---- DATA SUPPLIED

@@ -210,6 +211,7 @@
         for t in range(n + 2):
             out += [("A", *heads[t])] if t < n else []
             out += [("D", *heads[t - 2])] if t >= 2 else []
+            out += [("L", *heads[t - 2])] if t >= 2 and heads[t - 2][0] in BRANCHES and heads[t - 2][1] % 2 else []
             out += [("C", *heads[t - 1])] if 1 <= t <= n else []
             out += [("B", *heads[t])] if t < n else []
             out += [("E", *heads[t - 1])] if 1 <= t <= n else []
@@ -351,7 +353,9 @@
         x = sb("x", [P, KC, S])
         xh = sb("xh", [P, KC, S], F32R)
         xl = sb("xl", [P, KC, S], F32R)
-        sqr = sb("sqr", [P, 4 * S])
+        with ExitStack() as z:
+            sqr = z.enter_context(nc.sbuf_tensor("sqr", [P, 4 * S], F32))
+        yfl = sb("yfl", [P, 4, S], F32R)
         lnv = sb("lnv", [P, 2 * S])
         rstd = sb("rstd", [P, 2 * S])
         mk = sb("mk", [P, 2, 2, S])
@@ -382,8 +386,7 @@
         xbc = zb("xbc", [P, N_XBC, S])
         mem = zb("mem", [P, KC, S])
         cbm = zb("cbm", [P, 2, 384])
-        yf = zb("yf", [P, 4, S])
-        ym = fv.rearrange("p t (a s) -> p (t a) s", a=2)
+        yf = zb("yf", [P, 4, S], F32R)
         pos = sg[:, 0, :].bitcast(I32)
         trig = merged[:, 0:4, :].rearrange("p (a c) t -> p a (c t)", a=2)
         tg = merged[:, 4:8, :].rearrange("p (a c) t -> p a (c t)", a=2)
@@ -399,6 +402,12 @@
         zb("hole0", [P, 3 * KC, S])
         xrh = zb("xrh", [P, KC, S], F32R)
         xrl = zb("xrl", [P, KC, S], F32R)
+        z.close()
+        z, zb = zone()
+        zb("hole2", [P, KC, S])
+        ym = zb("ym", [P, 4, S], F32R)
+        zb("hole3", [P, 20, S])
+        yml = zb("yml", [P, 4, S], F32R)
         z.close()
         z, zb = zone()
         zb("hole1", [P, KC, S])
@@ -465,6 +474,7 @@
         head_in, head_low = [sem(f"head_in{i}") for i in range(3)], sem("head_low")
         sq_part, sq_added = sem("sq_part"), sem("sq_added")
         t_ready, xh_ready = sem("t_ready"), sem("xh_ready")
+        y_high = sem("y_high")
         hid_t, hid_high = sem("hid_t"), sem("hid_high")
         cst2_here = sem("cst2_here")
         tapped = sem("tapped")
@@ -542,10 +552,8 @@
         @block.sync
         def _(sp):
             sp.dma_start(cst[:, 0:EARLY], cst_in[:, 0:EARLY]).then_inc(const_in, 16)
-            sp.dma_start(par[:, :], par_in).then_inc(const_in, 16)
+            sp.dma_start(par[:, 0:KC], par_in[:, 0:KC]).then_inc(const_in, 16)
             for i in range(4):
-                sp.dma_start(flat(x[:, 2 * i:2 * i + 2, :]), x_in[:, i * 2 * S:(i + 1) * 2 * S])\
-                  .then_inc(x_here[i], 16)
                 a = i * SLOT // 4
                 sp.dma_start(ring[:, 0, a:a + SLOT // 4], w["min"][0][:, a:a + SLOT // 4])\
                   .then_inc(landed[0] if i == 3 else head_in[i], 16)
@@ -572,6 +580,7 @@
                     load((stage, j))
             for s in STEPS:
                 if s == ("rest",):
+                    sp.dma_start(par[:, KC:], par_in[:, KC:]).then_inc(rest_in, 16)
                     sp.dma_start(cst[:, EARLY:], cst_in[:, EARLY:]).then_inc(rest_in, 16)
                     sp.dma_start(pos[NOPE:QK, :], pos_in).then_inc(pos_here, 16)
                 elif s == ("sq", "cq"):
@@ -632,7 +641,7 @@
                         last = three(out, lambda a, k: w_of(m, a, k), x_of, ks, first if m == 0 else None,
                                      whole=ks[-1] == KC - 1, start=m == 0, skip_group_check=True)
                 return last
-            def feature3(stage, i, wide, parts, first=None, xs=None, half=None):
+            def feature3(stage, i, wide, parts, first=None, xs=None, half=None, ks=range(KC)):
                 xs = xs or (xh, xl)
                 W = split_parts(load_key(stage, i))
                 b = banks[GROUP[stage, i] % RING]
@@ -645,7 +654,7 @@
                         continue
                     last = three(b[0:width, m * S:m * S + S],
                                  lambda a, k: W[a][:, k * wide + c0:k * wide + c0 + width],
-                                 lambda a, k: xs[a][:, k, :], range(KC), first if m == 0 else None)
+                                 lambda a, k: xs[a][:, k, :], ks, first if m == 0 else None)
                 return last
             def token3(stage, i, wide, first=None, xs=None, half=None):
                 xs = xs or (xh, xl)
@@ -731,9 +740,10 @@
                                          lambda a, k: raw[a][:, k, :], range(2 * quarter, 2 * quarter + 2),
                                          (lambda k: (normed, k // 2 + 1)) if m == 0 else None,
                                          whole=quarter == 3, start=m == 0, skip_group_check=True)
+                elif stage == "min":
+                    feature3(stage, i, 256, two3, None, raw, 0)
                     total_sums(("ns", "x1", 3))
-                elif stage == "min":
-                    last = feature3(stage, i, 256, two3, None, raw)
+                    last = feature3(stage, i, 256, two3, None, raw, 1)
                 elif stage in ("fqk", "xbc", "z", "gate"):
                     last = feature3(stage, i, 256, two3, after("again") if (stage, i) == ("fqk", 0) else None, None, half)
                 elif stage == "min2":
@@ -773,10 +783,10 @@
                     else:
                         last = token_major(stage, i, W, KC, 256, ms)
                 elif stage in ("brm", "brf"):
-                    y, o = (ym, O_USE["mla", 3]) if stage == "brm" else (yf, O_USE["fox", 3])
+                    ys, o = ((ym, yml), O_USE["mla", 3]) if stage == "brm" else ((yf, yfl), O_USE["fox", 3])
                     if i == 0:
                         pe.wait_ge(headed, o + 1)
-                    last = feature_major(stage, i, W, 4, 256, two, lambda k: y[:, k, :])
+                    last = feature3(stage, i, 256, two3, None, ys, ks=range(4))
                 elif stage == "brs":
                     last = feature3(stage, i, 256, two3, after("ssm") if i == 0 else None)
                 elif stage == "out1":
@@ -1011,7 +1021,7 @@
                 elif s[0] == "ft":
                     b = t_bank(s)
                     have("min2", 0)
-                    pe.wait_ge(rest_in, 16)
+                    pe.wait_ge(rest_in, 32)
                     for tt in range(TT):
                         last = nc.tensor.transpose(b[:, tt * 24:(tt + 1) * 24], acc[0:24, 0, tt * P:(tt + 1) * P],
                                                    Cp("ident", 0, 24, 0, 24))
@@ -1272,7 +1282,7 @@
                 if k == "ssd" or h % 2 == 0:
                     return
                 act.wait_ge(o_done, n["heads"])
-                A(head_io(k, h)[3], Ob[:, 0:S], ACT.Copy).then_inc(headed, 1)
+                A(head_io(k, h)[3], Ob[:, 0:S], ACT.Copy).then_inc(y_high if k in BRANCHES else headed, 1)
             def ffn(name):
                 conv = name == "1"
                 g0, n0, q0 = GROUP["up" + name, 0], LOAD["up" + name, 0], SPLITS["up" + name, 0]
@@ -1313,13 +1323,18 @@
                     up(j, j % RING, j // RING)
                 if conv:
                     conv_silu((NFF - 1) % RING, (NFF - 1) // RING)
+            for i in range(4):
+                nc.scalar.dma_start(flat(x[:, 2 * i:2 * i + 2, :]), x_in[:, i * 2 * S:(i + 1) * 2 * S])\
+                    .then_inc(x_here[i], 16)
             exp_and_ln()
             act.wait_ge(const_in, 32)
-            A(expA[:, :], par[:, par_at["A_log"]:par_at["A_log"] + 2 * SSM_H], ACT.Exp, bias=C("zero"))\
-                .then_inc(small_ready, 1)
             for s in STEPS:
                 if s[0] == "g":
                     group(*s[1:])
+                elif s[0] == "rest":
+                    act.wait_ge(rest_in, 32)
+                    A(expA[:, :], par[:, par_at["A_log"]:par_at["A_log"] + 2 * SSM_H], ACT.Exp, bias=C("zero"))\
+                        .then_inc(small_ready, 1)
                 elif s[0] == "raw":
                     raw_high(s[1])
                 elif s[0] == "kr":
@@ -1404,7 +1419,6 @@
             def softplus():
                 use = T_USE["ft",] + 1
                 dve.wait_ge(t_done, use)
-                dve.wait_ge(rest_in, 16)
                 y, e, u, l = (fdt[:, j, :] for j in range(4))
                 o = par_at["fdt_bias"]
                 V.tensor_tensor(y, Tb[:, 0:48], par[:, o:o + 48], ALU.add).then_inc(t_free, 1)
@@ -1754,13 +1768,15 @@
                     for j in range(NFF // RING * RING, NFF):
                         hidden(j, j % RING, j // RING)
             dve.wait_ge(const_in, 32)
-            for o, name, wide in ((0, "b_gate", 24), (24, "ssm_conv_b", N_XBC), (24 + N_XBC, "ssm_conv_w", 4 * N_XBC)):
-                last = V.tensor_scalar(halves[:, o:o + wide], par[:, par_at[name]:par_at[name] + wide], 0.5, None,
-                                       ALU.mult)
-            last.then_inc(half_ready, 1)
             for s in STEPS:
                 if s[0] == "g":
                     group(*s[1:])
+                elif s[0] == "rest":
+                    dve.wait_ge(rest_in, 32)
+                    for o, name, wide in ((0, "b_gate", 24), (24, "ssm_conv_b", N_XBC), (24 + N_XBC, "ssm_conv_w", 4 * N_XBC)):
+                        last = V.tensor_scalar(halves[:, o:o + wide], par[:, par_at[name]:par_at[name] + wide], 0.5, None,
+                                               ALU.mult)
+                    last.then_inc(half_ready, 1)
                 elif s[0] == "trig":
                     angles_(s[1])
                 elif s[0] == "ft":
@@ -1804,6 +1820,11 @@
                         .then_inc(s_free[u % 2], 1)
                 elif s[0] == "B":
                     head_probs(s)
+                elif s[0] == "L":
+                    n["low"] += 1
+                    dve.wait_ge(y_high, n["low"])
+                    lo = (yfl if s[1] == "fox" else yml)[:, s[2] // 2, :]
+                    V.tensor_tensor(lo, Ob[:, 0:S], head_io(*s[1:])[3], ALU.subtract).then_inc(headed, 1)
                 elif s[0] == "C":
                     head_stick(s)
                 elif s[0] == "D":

--------

| WHAT YOU SHOULD DO |
Every line above from the line with "-1313,13 +1323,18 @@" to the line with "exp_and_ln()" is wanted, ends included; write them out exactly and add no other line.

| WRITTEN SOLUTION |
@@ -1313,13 +1323,18 @@
                     up(j, j % RING, j // RING)
                 if conv:
                     conv_silu((NFF - 1) % RING, (NFF - 1) // RING)
+            for i in range(4):
+                nc.scalar.dma_start(flat(x[:, 2 * i:2 * i + 2, :]), x_in[:, i * 2 * S:(i + 1) * 2 * S])\
+                    .then_inc(x_here[i], 16)
             exp_and_ln()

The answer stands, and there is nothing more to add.